Exercise:
Give back, word for word, only the lines from the one containing "hy_wi: bfloat16 [1, 2, 64, 64]" to the end of the listing below.

Dataset excerpts Block Start

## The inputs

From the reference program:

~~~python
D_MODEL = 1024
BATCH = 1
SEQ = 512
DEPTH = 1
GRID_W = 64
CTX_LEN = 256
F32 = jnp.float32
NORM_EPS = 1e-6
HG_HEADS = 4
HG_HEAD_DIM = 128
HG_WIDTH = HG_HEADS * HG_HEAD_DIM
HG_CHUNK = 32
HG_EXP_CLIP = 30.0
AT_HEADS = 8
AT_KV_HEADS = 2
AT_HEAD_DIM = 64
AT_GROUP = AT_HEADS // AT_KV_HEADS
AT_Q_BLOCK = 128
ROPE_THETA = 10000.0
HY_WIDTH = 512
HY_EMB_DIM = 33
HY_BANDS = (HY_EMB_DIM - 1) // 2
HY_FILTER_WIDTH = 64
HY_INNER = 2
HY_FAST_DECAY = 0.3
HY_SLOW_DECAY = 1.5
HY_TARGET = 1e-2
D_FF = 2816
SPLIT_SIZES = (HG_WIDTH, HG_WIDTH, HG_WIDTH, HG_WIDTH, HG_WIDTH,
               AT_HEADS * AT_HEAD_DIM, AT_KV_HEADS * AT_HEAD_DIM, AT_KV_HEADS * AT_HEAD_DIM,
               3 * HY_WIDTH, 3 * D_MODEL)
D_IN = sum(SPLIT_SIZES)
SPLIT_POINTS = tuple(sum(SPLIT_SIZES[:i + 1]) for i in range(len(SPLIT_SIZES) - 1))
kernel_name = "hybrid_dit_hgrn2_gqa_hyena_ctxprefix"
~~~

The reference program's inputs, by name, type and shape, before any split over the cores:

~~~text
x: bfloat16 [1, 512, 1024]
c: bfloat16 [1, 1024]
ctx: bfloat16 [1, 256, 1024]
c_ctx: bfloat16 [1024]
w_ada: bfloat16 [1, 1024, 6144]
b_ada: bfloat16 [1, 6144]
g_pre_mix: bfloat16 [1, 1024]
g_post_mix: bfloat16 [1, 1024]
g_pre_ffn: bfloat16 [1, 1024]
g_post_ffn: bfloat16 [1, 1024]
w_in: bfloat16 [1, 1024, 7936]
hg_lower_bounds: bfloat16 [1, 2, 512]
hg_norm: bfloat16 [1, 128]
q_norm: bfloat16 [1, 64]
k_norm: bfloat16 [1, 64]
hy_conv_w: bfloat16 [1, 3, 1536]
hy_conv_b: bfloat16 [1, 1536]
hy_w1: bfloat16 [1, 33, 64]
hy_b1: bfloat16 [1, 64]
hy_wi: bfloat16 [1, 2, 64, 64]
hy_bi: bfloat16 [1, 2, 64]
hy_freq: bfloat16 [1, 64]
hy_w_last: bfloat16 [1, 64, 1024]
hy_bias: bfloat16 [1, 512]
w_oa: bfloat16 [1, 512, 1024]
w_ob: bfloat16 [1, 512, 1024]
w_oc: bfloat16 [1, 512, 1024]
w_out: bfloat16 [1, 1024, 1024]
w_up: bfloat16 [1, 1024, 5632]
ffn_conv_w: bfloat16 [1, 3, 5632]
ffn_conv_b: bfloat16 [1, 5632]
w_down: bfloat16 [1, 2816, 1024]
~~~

Dataset excerpts Block End

Result for this exercise:
hy_wi: bfloat16 [1, 2, 64, 64]
hy_bi: bfloat16 [1, 2, 64]
hy_freq: bfloat16 [1, 64]
hy_w_last: bfloat16 [1, 64, 1024]
hy_bias: bfloat16 [1, 512]
w_oa: bfloat16 [1, 512, 1024]
w_ob: bfloat16 [1, 512, 1024]
w_oc: bfloat16 [1, 512, 1024]
w_out: bfloat16 [1, 1024, 1024]
w_up: bfloat16 [1, 1024, 5632]
ffn_conv_w: bfloat16 [1, 3, 5632]
ffn_conv_b: bfloat16 [1, 5632]
w_down: bfloat16 [1, 2816, 1024]
~~~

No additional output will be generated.